WORK REQUEST: Would you please transcribe, exactly as written, the lines of the entries below starting at the one that holds "(two pieces) and" and ending at the one that holds "- The stage", both included?

LISTED ENTRIES:
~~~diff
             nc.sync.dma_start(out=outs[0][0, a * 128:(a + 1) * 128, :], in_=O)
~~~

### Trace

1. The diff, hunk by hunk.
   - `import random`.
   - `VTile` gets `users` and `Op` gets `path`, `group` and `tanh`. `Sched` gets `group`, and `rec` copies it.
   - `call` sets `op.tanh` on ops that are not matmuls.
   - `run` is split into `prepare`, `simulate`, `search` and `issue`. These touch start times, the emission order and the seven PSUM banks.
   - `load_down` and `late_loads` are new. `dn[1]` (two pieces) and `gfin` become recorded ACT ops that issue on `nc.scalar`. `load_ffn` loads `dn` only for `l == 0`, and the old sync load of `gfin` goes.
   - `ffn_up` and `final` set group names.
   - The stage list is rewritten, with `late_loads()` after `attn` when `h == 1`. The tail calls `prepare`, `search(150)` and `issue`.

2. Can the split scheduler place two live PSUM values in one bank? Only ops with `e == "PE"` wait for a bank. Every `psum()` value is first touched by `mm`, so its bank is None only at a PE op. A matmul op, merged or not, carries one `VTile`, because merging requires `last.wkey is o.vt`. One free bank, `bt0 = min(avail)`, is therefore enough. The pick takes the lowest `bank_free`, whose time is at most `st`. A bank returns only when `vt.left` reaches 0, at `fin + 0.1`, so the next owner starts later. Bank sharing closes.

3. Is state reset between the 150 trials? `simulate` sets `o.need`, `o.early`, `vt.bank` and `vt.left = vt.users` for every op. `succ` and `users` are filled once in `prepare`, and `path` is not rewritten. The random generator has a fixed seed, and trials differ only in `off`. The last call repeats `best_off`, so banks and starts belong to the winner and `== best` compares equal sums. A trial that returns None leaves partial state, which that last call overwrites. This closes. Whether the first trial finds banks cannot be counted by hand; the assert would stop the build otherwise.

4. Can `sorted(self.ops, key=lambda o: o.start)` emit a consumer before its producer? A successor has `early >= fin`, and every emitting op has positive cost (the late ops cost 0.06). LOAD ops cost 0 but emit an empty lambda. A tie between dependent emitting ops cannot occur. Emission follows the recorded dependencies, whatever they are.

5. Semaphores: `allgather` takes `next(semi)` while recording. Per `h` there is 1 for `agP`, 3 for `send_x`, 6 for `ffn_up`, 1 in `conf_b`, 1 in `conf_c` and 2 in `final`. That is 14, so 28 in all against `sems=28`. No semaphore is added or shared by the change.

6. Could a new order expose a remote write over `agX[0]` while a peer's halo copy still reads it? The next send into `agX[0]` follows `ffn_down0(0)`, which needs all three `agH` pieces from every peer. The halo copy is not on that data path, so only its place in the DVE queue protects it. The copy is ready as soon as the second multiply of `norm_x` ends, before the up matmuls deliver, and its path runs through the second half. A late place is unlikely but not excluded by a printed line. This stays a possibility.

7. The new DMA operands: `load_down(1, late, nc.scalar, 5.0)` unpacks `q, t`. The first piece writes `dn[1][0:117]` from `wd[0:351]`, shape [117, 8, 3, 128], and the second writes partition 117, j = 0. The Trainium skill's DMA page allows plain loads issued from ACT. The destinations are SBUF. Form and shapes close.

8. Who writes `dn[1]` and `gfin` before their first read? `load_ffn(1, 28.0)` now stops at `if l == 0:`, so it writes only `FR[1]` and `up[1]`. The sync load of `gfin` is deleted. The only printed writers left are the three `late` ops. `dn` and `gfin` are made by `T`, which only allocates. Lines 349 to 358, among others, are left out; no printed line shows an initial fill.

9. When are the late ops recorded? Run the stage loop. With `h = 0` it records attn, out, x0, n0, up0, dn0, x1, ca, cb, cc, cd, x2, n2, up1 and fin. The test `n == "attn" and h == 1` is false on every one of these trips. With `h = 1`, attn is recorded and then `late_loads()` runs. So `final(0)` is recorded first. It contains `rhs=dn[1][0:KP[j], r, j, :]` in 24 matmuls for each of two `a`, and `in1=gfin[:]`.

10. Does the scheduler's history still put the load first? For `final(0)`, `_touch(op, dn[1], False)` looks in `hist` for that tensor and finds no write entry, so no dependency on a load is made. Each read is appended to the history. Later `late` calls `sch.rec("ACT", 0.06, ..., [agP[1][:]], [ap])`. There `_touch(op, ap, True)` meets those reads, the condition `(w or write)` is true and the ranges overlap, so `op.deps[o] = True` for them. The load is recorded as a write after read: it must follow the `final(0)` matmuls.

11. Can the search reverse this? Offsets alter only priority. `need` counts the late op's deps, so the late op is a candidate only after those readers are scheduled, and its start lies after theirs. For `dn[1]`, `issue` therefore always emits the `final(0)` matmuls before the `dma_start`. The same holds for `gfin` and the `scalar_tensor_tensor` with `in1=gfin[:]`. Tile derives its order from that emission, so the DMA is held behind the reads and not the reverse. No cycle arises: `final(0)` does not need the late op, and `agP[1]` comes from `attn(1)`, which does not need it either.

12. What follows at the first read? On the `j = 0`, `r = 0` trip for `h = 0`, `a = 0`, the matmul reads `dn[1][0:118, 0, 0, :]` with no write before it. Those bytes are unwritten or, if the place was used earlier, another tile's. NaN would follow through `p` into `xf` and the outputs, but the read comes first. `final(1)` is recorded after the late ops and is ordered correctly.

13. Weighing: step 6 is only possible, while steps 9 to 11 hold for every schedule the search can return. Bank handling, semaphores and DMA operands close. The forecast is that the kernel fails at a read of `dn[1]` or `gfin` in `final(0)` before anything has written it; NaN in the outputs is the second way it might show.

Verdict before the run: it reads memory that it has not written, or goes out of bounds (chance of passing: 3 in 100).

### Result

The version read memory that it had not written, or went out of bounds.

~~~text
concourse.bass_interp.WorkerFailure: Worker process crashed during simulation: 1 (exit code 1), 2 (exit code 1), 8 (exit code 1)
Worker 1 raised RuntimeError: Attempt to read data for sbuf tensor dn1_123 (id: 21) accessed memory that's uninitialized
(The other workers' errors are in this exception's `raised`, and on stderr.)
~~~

OUTPUT FOR THIS EXERCISE:
   - `load_down` and `late_loads` are new. `dn[1]` (two pieces) and `gfin` become recorded ACT ops that issue on `nc.scalar`. `load_ffn` loads `dn` only for `l == 0`, and the old sync load of `gfin` goes.
   - `ffn_up` and `final` set group names.
   - The stage list is rewritten, with `late_loads()` after `attn` when `h == 1`. The tail calls `prepare`, `search(150)` and `issue`.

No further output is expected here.